Check every line of the entries for "return", and copy the lines that hold it.

────

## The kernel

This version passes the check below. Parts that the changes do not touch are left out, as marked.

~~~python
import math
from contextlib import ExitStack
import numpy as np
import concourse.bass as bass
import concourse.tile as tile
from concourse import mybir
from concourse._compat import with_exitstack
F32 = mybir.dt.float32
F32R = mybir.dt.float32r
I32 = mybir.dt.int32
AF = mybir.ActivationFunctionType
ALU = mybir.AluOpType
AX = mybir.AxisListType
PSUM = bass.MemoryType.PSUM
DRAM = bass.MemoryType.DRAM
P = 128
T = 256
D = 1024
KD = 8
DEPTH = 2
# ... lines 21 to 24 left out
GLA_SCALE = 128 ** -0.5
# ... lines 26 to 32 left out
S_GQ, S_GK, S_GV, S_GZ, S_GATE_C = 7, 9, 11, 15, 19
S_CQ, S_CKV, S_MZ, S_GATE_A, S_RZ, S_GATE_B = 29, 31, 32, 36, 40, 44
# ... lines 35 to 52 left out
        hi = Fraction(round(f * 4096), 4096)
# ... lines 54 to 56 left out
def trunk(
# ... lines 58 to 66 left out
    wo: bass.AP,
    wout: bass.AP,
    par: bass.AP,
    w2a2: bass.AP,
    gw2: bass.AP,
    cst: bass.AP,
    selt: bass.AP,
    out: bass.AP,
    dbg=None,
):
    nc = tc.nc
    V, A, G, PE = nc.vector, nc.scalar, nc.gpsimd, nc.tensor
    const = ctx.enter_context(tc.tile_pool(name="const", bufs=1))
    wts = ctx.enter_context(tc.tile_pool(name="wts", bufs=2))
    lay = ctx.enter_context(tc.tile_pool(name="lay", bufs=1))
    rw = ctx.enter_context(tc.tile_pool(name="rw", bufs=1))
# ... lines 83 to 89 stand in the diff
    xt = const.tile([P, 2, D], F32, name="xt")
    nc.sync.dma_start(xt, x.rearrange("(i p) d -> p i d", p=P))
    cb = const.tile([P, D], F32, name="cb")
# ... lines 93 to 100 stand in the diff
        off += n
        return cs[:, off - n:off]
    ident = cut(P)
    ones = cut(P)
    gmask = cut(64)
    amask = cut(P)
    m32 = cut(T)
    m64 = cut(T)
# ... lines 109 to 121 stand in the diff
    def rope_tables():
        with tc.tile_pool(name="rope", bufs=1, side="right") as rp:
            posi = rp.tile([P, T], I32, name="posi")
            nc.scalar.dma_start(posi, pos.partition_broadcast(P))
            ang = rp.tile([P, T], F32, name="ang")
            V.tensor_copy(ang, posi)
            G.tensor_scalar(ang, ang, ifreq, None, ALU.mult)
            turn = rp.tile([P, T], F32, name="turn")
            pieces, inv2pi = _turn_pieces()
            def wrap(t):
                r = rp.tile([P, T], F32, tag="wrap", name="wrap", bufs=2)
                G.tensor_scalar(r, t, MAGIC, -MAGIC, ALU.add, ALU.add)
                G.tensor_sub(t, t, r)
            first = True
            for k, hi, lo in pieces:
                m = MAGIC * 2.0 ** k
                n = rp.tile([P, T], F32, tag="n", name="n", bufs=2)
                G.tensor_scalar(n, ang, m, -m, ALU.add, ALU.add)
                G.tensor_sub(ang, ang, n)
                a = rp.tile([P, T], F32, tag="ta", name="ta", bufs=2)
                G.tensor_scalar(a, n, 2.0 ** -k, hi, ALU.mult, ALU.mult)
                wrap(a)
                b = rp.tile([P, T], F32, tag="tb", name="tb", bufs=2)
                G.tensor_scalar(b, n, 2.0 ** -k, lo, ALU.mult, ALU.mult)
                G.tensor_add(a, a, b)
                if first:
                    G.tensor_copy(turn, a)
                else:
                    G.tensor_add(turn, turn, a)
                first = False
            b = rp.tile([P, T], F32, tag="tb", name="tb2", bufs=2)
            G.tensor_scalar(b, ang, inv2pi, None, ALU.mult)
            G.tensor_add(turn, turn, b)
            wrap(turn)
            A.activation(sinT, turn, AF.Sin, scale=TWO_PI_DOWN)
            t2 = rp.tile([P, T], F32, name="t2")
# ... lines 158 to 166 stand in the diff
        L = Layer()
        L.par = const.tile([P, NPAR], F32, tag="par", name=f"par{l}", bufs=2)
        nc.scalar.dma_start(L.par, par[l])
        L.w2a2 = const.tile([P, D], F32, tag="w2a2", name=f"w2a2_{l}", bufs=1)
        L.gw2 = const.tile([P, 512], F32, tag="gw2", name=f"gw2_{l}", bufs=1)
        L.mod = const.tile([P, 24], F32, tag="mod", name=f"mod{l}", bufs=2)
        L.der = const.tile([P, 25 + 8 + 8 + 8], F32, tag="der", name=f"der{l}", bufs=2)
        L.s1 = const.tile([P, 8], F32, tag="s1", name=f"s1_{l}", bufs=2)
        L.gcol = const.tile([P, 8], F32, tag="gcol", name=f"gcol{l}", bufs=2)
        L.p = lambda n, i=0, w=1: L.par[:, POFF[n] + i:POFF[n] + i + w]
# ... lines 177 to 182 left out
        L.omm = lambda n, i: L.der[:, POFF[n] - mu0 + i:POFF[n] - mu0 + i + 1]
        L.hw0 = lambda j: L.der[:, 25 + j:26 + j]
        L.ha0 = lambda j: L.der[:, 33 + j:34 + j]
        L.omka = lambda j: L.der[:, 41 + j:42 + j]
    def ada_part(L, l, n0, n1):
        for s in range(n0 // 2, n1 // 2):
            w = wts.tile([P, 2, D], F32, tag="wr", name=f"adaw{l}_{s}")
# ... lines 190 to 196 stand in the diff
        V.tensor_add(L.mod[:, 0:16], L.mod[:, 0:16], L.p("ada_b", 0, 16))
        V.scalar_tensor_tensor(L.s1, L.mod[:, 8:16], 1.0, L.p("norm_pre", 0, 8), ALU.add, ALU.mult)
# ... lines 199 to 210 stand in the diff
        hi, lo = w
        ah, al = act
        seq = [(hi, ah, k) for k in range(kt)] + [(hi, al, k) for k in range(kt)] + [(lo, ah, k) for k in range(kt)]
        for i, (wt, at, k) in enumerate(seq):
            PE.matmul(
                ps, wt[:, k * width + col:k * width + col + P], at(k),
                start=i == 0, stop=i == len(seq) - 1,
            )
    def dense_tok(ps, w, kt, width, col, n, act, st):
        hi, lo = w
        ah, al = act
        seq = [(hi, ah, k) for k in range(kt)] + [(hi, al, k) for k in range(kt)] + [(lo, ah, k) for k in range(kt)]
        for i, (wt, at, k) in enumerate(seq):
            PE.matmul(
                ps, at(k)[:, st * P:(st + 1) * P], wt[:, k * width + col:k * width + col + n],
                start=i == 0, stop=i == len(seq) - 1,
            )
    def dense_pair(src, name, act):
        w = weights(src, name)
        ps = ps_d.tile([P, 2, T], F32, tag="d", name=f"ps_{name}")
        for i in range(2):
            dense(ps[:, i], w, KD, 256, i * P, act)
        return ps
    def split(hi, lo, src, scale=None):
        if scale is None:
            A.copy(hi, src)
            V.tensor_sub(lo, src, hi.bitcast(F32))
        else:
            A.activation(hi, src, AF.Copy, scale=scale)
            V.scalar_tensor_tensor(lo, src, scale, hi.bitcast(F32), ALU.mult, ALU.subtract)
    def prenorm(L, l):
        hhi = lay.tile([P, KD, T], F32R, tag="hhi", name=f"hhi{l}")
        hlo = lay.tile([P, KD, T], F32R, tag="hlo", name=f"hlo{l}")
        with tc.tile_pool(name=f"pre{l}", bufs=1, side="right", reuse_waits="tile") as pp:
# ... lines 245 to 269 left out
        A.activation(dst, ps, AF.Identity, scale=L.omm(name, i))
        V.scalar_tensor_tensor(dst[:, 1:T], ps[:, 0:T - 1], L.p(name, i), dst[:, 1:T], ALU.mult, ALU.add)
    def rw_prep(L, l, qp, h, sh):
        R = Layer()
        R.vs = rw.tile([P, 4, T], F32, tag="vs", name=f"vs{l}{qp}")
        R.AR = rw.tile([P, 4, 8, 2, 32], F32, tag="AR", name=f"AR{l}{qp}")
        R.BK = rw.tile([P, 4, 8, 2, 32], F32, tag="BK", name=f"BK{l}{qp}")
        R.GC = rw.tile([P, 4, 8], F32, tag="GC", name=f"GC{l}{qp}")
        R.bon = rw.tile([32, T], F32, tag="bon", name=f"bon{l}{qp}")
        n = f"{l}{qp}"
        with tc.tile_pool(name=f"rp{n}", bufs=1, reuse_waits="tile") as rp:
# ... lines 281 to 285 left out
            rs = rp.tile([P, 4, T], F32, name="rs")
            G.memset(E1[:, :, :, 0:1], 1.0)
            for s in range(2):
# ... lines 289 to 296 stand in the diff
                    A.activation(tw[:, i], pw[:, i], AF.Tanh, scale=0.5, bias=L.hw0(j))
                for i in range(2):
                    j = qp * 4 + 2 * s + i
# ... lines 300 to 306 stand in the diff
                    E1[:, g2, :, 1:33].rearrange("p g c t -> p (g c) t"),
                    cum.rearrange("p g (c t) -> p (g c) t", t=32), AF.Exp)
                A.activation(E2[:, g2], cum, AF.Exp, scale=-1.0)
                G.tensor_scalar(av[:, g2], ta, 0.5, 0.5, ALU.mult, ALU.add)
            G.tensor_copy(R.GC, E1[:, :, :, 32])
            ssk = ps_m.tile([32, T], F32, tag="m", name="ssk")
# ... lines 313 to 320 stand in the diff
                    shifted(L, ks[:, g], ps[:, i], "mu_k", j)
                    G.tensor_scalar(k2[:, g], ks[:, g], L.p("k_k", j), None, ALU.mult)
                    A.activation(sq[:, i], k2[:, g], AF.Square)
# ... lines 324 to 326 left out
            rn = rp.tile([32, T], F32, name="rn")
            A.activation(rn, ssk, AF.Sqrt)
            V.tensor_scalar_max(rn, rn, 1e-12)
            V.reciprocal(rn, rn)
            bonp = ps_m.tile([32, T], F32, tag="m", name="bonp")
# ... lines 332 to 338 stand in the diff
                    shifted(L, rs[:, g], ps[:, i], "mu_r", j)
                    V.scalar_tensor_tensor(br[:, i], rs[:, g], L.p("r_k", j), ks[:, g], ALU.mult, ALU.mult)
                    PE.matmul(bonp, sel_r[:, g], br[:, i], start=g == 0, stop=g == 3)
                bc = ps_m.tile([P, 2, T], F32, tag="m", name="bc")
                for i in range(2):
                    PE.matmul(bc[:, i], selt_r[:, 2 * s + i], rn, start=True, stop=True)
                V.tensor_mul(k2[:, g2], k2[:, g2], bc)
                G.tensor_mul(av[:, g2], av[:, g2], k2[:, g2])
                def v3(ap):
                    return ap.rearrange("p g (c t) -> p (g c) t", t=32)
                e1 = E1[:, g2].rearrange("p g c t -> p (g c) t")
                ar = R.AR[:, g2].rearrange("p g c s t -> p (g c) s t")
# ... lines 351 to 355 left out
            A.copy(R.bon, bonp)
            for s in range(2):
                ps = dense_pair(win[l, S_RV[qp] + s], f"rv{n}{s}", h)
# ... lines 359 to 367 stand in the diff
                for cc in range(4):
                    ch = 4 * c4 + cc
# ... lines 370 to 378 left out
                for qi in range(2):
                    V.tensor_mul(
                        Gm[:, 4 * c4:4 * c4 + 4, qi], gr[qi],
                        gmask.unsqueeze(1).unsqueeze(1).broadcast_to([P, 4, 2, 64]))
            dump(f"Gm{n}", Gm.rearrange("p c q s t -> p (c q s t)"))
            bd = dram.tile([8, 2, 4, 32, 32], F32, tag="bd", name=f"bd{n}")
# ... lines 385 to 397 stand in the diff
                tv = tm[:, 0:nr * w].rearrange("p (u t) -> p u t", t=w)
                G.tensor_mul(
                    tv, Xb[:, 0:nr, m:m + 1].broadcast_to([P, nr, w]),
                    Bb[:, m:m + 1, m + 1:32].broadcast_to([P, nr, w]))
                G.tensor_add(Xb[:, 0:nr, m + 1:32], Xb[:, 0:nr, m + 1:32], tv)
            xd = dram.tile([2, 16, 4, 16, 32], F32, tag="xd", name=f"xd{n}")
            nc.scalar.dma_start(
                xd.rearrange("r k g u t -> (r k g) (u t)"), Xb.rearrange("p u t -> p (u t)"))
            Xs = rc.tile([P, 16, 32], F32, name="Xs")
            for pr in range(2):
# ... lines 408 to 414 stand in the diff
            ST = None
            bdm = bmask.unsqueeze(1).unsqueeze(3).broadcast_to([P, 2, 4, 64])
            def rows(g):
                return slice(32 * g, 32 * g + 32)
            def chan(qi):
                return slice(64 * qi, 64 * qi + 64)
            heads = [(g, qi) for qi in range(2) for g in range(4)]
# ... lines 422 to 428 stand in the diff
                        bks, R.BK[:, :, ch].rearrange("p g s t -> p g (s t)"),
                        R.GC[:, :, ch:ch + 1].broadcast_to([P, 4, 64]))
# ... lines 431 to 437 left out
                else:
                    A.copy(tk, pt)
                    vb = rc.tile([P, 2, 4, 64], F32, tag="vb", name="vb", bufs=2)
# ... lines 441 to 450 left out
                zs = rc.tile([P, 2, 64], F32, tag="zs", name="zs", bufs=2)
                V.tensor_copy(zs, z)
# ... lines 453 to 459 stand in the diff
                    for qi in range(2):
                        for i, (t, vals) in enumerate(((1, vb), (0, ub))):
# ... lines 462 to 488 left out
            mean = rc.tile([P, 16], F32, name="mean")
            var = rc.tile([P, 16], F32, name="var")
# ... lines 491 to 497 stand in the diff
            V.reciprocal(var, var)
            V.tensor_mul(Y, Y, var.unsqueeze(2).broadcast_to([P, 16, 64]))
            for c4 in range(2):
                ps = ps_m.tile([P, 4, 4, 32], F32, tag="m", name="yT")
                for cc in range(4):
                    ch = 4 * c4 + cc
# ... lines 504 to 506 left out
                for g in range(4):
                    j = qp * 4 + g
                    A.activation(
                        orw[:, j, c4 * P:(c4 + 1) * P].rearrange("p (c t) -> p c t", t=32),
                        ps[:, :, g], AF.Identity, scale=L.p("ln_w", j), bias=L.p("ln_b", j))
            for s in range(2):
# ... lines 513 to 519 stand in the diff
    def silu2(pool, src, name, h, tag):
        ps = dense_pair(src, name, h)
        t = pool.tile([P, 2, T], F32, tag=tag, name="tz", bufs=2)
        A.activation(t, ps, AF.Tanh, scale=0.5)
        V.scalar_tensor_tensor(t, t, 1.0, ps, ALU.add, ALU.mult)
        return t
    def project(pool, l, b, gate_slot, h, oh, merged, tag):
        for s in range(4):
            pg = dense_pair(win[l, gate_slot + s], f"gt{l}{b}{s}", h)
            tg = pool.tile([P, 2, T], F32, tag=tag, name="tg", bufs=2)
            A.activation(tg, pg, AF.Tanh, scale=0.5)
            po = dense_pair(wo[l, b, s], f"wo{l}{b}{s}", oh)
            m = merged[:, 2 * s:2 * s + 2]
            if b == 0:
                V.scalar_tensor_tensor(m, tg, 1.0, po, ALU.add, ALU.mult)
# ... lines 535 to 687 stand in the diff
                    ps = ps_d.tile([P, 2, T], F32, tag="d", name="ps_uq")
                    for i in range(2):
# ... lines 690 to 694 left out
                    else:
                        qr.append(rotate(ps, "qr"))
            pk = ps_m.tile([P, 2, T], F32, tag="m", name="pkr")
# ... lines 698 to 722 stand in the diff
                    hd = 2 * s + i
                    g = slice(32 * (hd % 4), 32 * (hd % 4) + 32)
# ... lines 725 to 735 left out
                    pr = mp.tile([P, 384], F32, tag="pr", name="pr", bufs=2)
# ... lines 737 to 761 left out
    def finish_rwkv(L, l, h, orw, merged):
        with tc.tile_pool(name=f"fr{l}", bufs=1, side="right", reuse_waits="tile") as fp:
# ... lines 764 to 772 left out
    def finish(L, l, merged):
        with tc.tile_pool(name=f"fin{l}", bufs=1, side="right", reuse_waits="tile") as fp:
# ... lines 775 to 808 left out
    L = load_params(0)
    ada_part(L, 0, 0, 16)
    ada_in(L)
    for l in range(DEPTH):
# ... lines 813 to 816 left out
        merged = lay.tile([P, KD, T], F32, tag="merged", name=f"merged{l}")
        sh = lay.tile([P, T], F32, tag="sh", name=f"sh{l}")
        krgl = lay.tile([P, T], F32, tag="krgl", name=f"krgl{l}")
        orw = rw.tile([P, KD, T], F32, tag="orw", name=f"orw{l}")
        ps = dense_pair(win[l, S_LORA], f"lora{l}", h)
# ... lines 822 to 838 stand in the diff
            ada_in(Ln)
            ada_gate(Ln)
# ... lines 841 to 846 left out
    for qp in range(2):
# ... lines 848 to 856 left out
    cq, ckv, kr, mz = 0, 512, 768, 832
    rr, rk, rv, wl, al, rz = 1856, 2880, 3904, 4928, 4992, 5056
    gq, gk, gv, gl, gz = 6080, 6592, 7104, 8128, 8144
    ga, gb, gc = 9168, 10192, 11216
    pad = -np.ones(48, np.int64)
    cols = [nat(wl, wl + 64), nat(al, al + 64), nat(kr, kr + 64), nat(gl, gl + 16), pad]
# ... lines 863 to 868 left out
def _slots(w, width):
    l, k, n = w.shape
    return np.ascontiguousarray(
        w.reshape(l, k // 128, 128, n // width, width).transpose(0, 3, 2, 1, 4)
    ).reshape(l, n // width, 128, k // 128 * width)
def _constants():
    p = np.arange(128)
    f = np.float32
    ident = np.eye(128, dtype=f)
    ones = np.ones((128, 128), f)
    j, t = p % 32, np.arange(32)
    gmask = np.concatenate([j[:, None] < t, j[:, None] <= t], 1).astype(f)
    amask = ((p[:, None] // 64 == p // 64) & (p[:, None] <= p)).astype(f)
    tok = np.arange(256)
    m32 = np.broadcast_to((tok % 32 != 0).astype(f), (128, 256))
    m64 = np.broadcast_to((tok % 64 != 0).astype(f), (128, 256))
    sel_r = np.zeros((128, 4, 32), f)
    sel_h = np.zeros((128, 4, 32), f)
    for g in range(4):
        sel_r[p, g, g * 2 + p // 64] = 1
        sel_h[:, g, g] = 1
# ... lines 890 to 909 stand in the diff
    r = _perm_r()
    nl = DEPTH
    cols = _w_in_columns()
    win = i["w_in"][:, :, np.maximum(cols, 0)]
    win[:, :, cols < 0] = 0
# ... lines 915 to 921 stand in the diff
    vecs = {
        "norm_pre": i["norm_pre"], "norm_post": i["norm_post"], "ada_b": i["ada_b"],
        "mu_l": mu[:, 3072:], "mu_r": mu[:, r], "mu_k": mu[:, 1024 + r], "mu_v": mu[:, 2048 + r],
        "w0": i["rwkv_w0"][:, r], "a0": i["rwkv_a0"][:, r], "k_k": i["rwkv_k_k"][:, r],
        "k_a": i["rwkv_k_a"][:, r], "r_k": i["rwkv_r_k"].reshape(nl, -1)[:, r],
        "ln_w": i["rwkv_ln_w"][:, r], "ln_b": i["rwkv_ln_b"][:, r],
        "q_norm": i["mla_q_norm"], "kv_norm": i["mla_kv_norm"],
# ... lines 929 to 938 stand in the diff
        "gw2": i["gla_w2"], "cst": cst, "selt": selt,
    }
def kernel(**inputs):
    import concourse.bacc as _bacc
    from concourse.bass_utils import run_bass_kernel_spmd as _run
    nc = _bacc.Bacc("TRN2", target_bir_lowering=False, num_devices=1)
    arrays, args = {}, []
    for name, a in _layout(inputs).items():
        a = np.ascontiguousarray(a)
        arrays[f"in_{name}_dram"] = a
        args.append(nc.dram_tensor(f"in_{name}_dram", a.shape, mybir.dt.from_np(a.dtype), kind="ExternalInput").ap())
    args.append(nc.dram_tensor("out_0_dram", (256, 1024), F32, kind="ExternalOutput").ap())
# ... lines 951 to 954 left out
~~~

────

> _Reply to the exercise_:
        return cs[:, off - n:off]
        return ps
                    return ap.rearrange("p g (c t) -> p (g c) t", t=32)
                return slice(32 * g, 32 * g + 32)
                return slice(64 * qi, 64 * qi + 64)
        return t
    return np.ascontiguousarray(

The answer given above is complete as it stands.